*** Begin section ***

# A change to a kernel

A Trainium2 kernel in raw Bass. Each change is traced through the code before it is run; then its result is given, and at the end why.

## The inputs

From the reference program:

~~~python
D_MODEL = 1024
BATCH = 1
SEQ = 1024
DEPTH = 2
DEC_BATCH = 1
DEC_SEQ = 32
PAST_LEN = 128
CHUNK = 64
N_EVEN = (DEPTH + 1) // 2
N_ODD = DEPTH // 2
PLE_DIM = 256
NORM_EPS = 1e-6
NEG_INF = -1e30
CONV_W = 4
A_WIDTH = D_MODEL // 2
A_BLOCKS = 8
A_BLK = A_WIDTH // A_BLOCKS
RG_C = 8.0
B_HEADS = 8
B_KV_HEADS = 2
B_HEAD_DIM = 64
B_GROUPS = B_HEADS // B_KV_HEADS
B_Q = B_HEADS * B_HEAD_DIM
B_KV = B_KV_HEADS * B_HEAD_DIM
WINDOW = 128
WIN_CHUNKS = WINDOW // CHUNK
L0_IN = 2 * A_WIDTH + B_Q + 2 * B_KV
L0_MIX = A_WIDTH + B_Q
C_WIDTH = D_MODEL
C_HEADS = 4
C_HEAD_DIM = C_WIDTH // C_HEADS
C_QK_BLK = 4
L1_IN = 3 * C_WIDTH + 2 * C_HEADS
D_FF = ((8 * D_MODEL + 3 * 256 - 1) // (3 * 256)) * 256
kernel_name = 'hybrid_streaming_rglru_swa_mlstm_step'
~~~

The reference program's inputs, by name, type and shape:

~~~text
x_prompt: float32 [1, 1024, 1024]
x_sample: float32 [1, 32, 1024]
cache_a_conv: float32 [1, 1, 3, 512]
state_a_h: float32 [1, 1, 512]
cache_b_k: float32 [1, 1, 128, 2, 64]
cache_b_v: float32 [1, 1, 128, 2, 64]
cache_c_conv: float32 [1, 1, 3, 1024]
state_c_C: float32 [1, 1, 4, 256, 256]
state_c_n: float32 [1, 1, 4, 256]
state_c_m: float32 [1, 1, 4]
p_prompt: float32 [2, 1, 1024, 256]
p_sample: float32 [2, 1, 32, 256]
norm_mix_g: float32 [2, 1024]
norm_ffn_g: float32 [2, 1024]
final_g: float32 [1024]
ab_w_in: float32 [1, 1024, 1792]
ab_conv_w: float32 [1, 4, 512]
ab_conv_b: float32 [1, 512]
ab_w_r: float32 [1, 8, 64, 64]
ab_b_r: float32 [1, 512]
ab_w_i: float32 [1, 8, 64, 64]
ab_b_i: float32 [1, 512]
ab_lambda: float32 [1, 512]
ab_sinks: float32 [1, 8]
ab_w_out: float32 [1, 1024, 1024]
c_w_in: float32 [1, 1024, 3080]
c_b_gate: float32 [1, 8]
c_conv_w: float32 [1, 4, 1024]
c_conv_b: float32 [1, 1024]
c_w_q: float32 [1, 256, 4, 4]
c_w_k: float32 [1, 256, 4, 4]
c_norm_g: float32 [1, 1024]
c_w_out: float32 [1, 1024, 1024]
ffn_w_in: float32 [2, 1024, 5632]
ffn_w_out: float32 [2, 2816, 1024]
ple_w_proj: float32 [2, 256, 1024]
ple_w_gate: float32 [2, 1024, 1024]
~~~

*** End section ***

ABOUT THIS TASK =
Looking back over the data above, restate word for word the lines that begin at the line with "cache_b_k: float32 [1, 1, 128, 2, 64]" and end at the line with "ab_conv_b: float32 [1, 512]", inclusive.

ANSWER SECTION =
cache_b_k: float32 [1, 1, 128, 2, 64]
cache_b_v: float32 [1, 1, 128, 2, 64]
cache_c_conv: float32 [1, 1, 3, 1024]
state_c_C: float32 [1, 1, 4, 256, 256]
state_c_n: float32 [1, 1, 4, 256]
state_c_m: float32 [1, 1, 4]
p_prompt: float32 [2, 1, 1024, 256]
p_sample: float32 [2, 1, 32, 256]
norm_mix_g: float32 [2, 1024]
norm_ffn_g: float32 [2, 1024]
final_g: float32 [1024]
ab_w_in: float32 [1, 1024, 1792]
ab_conv_w: float32 [1, 4, 512]
ab_conv_b: float32 [1, 512]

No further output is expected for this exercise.